== Excerpted records ==
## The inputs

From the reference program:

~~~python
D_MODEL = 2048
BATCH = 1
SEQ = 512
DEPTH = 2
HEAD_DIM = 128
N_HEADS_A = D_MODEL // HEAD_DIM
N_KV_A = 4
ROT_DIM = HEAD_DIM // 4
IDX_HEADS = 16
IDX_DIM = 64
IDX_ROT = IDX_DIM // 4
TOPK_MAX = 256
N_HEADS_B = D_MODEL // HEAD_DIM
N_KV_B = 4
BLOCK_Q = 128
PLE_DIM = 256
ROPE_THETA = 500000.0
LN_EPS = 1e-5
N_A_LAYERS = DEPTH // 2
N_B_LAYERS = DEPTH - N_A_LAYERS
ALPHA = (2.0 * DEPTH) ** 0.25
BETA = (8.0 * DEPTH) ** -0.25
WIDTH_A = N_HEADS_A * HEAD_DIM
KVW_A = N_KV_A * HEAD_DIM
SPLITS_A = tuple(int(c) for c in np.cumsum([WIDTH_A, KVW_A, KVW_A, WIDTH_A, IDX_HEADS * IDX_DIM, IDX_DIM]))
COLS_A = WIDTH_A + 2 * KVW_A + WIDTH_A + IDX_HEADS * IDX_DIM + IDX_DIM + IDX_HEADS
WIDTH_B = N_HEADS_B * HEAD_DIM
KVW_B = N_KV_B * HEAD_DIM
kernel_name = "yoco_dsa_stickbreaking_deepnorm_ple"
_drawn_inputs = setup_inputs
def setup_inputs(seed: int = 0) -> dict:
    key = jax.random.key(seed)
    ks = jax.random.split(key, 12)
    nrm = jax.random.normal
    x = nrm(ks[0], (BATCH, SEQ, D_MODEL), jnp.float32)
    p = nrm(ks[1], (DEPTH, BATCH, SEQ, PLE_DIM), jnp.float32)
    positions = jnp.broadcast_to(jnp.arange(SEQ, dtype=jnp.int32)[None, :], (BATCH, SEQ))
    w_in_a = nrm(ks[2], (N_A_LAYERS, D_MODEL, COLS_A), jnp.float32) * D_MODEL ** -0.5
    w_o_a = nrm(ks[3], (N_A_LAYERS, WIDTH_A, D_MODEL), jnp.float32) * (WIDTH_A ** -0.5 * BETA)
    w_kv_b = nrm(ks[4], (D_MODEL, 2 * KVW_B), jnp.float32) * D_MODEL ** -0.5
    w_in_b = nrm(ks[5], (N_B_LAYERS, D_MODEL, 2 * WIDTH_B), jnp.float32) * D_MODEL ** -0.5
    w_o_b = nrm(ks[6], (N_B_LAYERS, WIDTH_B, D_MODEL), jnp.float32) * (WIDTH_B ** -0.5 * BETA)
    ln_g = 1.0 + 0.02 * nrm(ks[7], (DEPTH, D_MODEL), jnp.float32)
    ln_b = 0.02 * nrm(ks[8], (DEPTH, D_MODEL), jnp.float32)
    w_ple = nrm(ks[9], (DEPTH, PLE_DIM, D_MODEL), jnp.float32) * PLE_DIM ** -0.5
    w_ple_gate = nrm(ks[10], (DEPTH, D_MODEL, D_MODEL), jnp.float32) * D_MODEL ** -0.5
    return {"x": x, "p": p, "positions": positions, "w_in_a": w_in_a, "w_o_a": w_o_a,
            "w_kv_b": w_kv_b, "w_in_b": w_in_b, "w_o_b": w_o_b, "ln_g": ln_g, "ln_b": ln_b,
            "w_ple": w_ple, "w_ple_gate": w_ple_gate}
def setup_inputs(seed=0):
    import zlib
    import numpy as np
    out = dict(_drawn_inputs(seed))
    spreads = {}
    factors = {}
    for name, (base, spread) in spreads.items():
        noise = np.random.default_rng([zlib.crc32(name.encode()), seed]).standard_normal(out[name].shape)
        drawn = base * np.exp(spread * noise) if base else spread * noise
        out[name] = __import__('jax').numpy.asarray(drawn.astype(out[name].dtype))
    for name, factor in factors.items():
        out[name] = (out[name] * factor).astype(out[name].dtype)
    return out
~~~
===
All that is needed is the exact run of lines above from the line containing "N_A_LAYERS = DEPTH // 2" through the line containing "p = nrm(ks[1], (DEPTH, BATCH, SEQ, PLE_DIM), jnp.float32)", both of them included.

• _Written reply_:
N_A_LAYERS = DEPTH // 2
N_B_LAYERS = DEPTH - N_A_LAYERS
ALPHA = (2.0 * DEPTH) ** 0.25
BETA = (8.0 * DEPTH) ** -0.25
WIDTH_A = N_HEADS_A * HEAD_DIM
KVW_A = N_KV_A * HEAD_DIM
SPLITS_A = tuple(int(c) for c in np.cumsum([WIDTH_A, KVW_A, KVW_A, WIDTH_A, IDX_HEADS * IDX_DIM, IDX_DIM]))
COLS_A = WIDTH_A + 2 * KVW_A + WIDTH_A + IDX_HEADS * IDX_DIM + IDX_DIM + IDX_HEADS
WIDTH_B = N_HEADS_B * HEAD_DIM
KVW_B = N_KV_B * HEAD_DIM
kernel_name = "yoco_dsa_stickbreaking_deepnorm_ple"
_drawn_inputs = setup_inputs
def setup_inputs(seed: int = 0) -> dict:
    key = jax.random.key(seed)
    ks = jax.random.split(key, 12)
    nrm = jax.random.normal
    x = nrm(ks[0], (BATCH, SEQ, D_MODEL), jnp.float32)
    p = nrm(ks[1], (DEPTH, BATCH, SEQ, PLE_DIM), jnp.float32)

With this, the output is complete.